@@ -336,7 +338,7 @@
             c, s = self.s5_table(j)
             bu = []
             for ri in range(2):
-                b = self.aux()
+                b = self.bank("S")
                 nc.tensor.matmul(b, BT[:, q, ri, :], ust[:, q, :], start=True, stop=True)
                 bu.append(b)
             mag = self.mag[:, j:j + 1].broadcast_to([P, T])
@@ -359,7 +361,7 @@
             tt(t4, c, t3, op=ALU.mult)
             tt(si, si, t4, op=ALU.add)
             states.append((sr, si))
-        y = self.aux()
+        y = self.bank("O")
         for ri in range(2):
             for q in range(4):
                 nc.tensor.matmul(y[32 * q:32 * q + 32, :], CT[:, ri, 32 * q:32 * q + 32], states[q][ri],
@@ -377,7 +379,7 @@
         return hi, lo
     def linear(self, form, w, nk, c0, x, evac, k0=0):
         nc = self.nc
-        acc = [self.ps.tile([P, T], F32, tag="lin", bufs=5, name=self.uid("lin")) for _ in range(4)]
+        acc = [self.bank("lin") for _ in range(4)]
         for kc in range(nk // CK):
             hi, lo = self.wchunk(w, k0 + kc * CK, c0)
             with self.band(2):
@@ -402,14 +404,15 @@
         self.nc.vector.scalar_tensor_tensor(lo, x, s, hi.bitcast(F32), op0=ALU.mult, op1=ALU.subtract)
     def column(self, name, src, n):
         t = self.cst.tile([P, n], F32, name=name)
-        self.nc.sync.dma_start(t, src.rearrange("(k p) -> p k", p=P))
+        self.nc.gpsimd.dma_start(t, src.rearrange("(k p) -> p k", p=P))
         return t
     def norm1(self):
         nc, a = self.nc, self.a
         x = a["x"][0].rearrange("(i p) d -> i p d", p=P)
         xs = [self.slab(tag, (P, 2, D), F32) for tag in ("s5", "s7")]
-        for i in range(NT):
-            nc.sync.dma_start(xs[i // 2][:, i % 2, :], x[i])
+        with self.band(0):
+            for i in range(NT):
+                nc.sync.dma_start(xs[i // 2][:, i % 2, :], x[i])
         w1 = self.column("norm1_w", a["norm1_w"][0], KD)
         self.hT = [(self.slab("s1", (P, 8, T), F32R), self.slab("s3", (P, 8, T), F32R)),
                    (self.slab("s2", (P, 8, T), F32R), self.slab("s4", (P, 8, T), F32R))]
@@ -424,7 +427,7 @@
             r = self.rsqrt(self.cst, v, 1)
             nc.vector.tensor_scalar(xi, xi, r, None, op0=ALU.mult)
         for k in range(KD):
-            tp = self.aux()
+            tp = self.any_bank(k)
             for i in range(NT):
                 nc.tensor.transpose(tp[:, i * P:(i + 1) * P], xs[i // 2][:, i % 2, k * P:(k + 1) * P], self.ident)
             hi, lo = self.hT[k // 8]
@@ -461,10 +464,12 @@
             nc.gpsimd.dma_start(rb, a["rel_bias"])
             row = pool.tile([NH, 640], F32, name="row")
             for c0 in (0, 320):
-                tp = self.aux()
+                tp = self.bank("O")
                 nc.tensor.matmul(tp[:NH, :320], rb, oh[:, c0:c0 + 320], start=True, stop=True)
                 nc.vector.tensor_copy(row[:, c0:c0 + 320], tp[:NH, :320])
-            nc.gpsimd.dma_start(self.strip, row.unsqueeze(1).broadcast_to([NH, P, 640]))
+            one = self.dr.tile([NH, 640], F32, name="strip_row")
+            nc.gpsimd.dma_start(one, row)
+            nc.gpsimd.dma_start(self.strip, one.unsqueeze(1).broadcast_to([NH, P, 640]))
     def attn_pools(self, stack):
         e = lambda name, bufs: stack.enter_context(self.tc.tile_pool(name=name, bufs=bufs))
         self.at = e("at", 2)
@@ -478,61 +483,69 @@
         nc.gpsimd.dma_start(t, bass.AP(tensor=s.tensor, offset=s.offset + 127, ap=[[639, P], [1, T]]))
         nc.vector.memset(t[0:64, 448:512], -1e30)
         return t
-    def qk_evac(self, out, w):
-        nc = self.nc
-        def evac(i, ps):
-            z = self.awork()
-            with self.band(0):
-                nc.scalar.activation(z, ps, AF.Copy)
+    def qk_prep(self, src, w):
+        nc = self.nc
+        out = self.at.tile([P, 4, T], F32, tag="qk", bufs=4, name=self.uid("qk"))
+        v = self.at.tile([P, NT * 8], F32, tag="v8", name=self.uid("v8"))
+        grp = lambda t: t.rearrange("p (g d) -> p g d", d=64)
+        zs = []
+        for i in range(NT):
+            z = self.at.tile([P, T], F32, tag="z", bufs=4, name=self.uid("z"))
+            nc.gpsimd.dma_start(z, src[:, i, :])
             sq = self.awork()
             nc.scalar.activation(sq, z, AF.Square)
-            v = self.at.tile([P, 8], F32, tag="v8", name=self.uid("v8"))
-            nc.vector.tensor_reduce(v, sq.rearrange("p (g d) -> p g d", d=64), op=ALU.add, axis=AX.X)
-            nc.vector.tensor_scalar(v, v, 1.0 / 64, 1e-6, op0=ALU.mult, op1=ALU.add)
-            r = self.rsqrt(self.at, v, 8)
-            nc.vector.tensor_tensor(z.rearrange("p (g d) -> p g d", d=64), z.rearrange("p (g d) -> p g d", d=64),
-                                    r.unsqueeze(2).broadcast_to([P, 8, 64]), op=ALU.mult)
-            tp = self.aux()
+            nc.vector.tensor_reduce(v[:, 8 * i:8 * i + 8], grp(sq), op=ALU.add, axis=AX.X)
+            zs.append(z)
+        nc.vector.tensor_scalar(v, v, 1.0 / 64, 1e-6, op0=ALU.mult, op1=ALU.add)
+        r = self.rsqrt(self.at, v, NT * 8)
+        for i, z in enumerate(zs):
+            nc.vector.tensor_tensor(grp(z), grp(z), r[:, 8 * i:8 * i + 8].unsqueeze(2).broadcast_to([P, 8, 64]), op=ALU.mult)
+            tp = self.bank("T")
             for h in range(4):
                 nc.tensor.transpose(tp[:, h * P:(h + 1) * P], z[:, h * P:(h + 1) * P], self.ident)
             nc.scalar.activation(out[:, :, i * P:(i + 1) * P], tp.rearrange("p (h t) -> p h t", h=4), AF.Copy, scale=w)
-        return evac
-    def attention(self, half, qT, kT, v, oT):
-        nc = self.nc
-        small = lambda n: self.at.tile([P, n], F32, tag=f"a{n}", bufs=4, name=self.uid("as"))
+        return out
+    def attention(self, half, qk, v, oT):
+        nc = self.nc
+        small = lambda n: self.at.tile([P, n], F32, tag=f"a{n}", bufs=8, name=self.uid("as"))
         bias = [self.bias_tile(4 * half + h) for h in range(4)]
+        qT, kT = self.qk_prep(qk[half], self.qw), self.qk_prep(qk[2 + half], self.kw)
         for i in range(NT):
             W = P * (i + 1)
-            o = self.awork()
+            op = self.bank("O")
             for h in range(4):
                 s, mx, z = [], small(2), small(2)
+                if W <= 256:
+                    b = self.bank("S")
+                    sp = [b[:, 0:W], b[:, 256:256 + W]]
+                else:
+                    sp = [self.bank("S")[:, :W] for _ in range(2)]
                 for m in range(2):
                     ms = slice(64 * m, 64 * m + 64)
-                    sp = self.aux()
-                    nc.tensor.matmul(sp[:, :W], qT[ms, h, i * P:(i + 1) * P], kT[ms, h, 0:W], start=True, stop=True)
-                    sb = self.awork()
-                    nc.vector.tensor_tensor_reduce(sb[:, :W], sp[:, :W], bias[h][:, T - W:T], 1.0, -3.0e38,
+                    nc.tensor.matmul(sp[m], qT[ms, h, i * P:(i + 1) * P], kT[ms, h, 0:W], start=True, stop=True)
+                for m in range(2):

──────────────────────────────

Your instructions: The complete material above is to be retyped word for word.

Answer space:
@@ -336,7 +338,7 @@
             c, s = self.s5_table(j)
             bu = []
             for ri in range(2):
-                b = self.aux()
+                b = self.bank("S")
                 nc.tensor.matmul(b, BT[:, q, ri, :], ust[:, q, :], start=True, stop=True)
                 bu.append(b)
             mag = self.mag[:, j:j + 1].broadcast_to([P, T])
@@ -359,7 +361,7 @@
             tt(t4, c, t3, op=ALU.mult)
             tt(si, si, t4, op=ALU.add)
             states.append((sr, si))
-        y = self.aux()
+        y = self.bank("O")
         for ri in range(2):
             for q in range(4):
                 nc.tensor.matmul(y[32 * q:32 * q + 32, :], CT[:, ri, 32 * q:32 * q + 32], states[q][ri],
@@ -377,7 +379,7 @@
         return hi, lo
     def linear(self, form, w, nk, c0, x, evac, k0=0):
         nc = self.nc
-        acc = [self.ps.tile([P, T], F32, tag="lin", bufs=5, name=self.uid("lin")) for _ in range(4)]
+        acc = [self.bank("lin") for _ in range(4)]
         for kc in range(nk // CK):
             hi, lo = self.wchunk(w, k0 + kc * CK, c0)
             with self.band(2):
@@ -402,14 +404,15 @@
         self.nc.vector.scalar_tensor_tensor(lo, x, s, hi.bitcast(F32), op0=ALU.mult, op1=ALU.subtract)
     def column(self, name, src, n):
         t = self.cst.tile([P, n], F32, name=name)
-        self.nc.sync.dma_start(t, src.rearrange("(k p) -> p k", p=P))
+        self.nc.gpsimd.dma_start(t, src.rearrange("(k p) -> p k", p=P))
         return t
     def norm1(self):
         nc, a = self.nc, self.a
         x = a["x"][0].rearrange("(i p) d -> i p d", p=P)
         xs = [self.slab(tag, (P, 2, D), F32) for tag in ("s5", "s7")]
-        for i in range(NT):
-            nc.sync.dma_start(xs[i // 2][:, i % 2, :], x[i])
+        with self.band(0):
+            for i in range(NT):
+                nc.sync.dma_start(xs[i // 2][:, i % 2, :], x[i])
         w1 = self.column("norm1_w", a["norm1_w"][0], KD)
         self.hT = [(self.slab("s1", (P, 8, T), F32R), self.slab("s3", (P, 8, T), F32R)),
                    (self.slab("s2", (P, 8, T), F32R), self.slab("s4", (P, 8, T), F32R))]
@@ -424,7 +427,7 @@
             r = self.rsqrt(self.cst, v, 1)
             nc.vector.tensor_scalar(xi, xi, r, None, op0=ALU.mult)
         for k in range(KD):
-            tp = self.aux()
+            tp = self.any_bank(k)
             for i in range(NT):
                 nc.tensor.transpose(tp[:, i * P:(i + 1) * P], xs[i // 2][:, i % 2, k * P:(k + 1) * P], self.ident)
             hi, lo = self.hT[k // 8]
@@ -461,10 +464,12 @@
             nc.gpsimd.dma_start(rb, a["rel_bias"])
             row = pool.tile([NH, 640], F32, name="row")
             for c0 in (0, 320):
-                tp = self.aux()
+                tp = self.bank("O")
                 nc.tensor.matmul(tp[:NH, :320], rb, oh[:, c0:c0 + 320], start=True, stop=True)
                 nc.vector.tensor_copy(row[:, c0:c0 + 320], tp[:NH, :320])
-            nc.gpsimd.dma_start(self.strip, row.unsqueeze(1).broadcast_to([NH, P, 640]))
+            one = self.dr.tile([NH, 640], F32, name="strip_row")
+            nc.gpsimd.dma_start(one, row)
+            nc.gpsimd.dma_start(self.strip, one.unsqueeze(1).broadcast_to([NH, P, 640]))
     def attn_pools(self, stack):
         e = lambda name, bufs: stack.enter_context(self.tc.tile_pool(name=name, bufs=bufs))
         self.at = e("at", 2)
@@ -478,61 +483,69 @@
         nc.gpsimd.dma_start(t, bass.AP(tensor=s.tensor, offset=s.offset + 127, ap=[[639, P], [1, T]]))
         nc.vector.memset(t[0:64, 448:512], -1e30)
         return t
-    def qk_evac(self, out, w):
-        nc = self.nc
-        def evac(i, ps):
-            z = self.awork()
-            with self.band(0):
-                nc.scalar.activation(z, ps, AF.Copy)
+    def qk_prep(self, src, w):
+        nc = self.nc
+        out = self.at.tile([P, 4, T], F32, tag="qk", bufs=4, name=self.uid("qk"))
+        v = self.at.tile([P, NT * 8], F32, tag="v8", name=self.uid("v8"))
+        grp = lambda t: t.rearrange("p (g d) -> p g d", d=64)
+        zs = []
+        for i in range(NT):
+            z = self.at.tile([P, T], F32, tag="z", bufs=4, name=self.uid("z"))
+            nc.gpsimd.dma_start(z, src[:, i, :])
             sq = self.awork()
             nc.scalar.activation(sq, z, AF.Square)
-            v = self.at.tile([P, 8], F32, tag="v8", name=self.uid("v8"))
-            nc.vector.tensor_reduce(v, sq.rearrange("p (g d) -> p g d", d=64), op=ALU.add, axis=AX.X)
-            nc.vector.tensor_scalar(v, v, 1.0 / 64, 1e-6, op0=ALU.mult, op1=ALU.add)
-            r = self.rsqrt(self.at, v, 8)
-            nc.vector.tensor_tensor(z.rearrange("p (g d) -> p g d", d=64), z.rearrange("p (g d) -> p g d", d=64),
-                                    r.unsqueeze(2).broadcast_to([P, 8, 64]), op=ALU.mult)
-            tp = self.aux()
+            nc.vector.tensor_reduce(v[:, 8 * i:8 * i + 8], grp(sq), op=ALU.add, axis=AX.X)
+            zs.append(z)
+        nc.vector.tensor_scalar(v, v, 1.0 / 64, 1e-6, op0=ALU.mult, op1=ALU.add)
+        r = self.rsqrt(self.at, v, NT * 8)
+        for i, z in enumerate(zs):
+            nc.vector.tensor_tensor(grp(z), grp(z), r[:, 8 * i:8 * i + 8].unsqueeze(2).broadcast_to([P, 8, 64]), op=ALU.mult)
+            tp = self.bank("T")
             for h in range(4):
                 nc.tensor.transpose(tp[:, h * P:(h + 1) * P], z[:, h * P:(h + 1) * P], self.ident)
             nc.scalar.activation(out[:, :, i * P:(i + 1) * P], tp.rearrange("p (h t) -> p h t", h=4), AF.Copy, scale=w)
-        return evac
-    def attention(self, half, qT, kT, v, oT):
-        nc = self.nc
-        small = lambda n: self.at.tile([P, n], F32, tag=f"a{n}", bufs=4, name=self.uid("as"))
+        return out
+    def attention(self, half, qk, v, oT):
+        nc = self.nc
+        small = lambda n: self.at.tile([P, n], F32, tag=f"a{n}", bufs=8, name=self.uid("as"))
         bias = [self.bias_tile(4 * half + h) for h in range(4)]
+        qT, kT = self.qk_prep(qk[half], self.qw), self.qk_prep(qk[2 + half], self.kw)
         for i in range(NT):
             W = P * (i + 1)
-            o = self.awork()
+            op = self.bank("O")
             for h in range(4):
                 s, mx, z = [], small(2), small(2)
+                if W <= 256:
+                    b = self.bank("S")
+                    sp = [b[:, 0:W], b[:, 256:256 + W]]
+                else:
+                    sp = [self.bank("S")[:, :W] for _ in range(2)]
                 for m in range(2):
                     ms = slice(64 * m, 64 * m + 64)
-                    sp = self.aux()
-                    nc.tensor.matmul(sp[:, :W], qT[ms, h, i * P:(i + 1) * P], kT[ms, h, 0:W], start=True, stop=True)
-                    sb = self.awork()
-                    nc.vector.tensor_tensor_reduce(sb[:, :W], sp[:, :W], bias[h][:, T - W:T], 1.0, -3.0e38,
+                    nc.tensor.matmul(sp[m], qT[ms, h, i * P:(i + 1) * P], kT[ms, h, 0:W], start=True, stop=True)
+                for m in range(2):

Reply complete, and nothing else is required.